Data section:
┌──

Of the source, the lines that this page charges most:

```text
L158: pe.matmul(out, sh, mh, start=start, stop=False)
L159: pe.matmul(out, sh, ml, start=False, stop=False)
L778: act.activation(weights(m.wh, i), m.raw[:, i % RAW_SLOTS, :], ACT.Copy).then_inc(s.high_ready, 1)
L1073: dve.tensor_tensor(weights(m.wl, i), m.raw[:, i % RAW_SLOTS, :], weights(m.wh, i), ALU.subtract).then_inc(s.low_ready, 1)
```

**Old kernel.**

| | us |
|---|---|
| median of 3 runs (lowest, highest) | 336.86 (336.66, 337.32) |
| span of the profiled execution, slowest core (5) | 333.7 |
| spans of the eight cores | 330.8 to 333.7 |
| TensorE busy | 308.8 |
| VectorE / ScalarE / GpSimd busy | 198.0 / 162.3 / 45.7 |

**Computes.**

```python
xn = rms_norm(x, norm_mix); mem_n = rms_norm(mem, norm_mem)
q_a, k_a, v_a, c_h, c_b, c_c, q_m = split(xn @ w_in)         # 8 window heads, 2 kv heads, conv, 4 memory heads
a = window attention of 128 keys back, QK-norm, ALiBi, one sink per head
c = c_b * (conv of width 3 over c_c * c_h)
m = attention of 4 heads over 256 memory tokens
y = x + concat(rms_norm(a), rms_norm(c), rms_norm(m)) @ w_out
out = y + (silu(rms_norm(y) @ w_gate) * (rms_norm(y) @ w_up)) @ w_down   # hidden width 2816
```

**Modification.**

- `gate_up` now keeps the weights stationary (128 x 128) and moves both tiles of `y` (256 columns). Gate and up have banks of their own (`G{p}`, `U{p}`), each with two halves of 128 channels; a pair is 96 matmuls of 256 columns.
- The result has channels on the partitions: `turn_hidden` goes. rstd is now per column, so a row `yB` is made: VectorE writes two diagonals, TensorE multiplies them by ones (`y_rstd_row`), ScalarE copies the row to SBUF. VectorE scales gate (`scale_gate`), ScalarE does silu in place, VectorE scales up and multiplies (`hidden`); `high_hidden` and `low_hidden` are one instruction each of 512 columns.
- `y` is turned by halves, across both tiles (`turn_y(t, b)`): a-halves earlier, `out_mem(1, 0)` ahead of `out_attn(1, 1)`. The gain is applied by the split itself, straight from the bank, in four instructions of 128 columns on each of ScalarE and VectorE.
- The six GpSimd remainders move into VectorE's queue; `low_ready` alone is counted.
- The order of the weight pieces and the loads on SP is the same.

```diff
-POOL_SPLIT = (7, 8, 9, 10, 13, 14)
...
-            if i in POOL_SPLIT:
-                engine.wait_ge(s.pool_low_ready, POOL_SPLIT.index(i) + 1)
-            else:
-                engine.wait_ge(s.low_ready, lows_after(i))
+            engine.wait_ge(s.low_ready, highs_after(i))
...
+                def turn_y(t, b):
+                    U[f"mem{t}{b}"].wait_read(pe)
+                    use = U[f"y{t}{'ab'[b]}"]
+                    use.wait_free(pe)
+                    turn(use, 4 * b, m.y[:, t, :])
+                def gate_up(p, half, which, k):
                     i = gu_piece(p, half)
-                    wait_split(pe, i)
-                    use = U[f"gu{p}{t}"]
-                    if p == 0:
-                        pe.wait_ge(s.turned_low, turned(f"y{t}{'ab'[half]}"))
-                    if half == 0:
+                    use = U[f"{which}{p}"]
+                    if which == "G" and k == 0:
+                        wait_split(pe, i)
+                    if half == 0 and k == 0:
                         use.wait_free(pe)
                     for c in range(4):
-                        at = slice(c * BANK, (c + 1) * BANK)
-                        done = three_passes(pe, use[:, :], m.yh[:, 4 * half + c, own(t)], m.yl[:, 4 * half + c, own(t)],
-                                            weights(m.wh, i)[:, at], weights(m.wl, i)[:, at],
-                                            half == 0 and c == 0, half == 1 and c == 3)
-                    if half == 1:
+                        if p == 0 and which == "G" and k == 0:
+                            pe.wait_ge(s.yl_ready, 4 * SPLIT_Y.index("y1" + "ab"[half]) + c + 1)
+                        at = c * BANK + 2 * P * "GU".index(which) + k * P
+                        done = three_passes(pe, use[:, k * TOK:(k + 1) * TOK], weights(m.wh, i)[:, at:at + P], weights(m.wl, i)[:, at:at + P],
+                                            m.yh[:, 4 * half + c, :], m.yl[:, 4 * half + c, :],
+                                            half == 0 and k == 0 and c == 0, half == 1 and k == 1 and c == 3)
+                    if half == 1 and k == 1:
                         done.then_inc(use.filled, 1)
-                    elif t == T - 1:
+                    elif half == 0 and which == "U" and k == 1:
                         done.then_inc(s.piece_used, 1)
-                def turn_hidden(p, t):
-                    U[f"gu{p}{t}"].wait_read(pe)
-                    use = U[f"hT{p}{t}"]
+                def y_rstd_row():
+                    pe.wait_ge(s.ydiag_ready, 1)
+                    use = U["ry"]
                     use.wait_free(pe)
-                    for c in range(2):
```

└──

The task:
Only the lines from the opening of the material through the line with "- The result" should be echoed, exactly as written.

Answer for this exercise:
Of the source, the lines that this page charges most:

```text
L158: pe.matmul(out, sh, mh, start=start, stop=False)
L159: pe.matmul(out, sh, ml, start=False, stop=False)
L778: act.activation(weights(m.wh, i), m.raw[:, i % RAW_SLOTS, :], ACT.Copy).then_inc(s.high_ready, 1)
L1073: dve.tensor_tensor(weights(m.wl, i), m.raw[:, i % RAW_SLOTS, :], weights(m.wh, i), ALU.subtract).then_inc(s.low_ready, 1)
```

**Old kernel.**

| | us |
|---|---|
| median of 3 runs (lowest, highest) | 336.86 (336.66, 337.32) |
| span of the profiled execution, slowest core (5) | 333.7 |
| spans of the eight cores | 330.8 to 333.7 |
| TensorE busy | 308.8 |
| VectorE / ScalarE / GpSimd busy | 198.0 / 162.3 / 45.7 |

**Computes.**

```python
xn = rms_norm(x, norm_mix); mem_n = rms_norm(mem, norm_mem)
q_a, k_a, v_a, c_h, c_b, c_c, q_m = split(xn @ w_in)         # 8 window heads, 2 kv heads, conv, 4 memory heads
a = window attention of 128 keys back, QK-norm, ALiBi, one sink per head
c = c_b * (conv of width 3 over c_c * c_h)
m = attention of 4 heads over 256 memory tokens
y = x + concat(rms_norm(a), rms_norm(c), rms_norm(m)) @ w_out
out = y + (silu(rms_norm(y) @ w_gate) * (rms_norm(y) @ w_up)) @ w_down   # hidden width 2816
```

**Modification.**

- `gate_up` now keeps the weights stationary (128 x 128) and moves both tiles of `y` (256 columns). Gate and up have banks of their own (`G{p}`, `U{p}`), each with two halves of 128 channels; a pair is 96 matmuls of 256 columns.
- The result has channels on the partitions: `turn_hidden` goes. rstd is now per column, so a row `yB` is made: VectorE writes two diagonals, TensorE multiplies them by ones (`y_rstd_row`), ScalarE copies the row to SBUF. VectorE scales gate (`scale_gate`), ScalarE does silu in place, VectorE scales up and multiplies (`hidden`); `high_hidden` and `low_hidden` are one instruction each of 512 columns.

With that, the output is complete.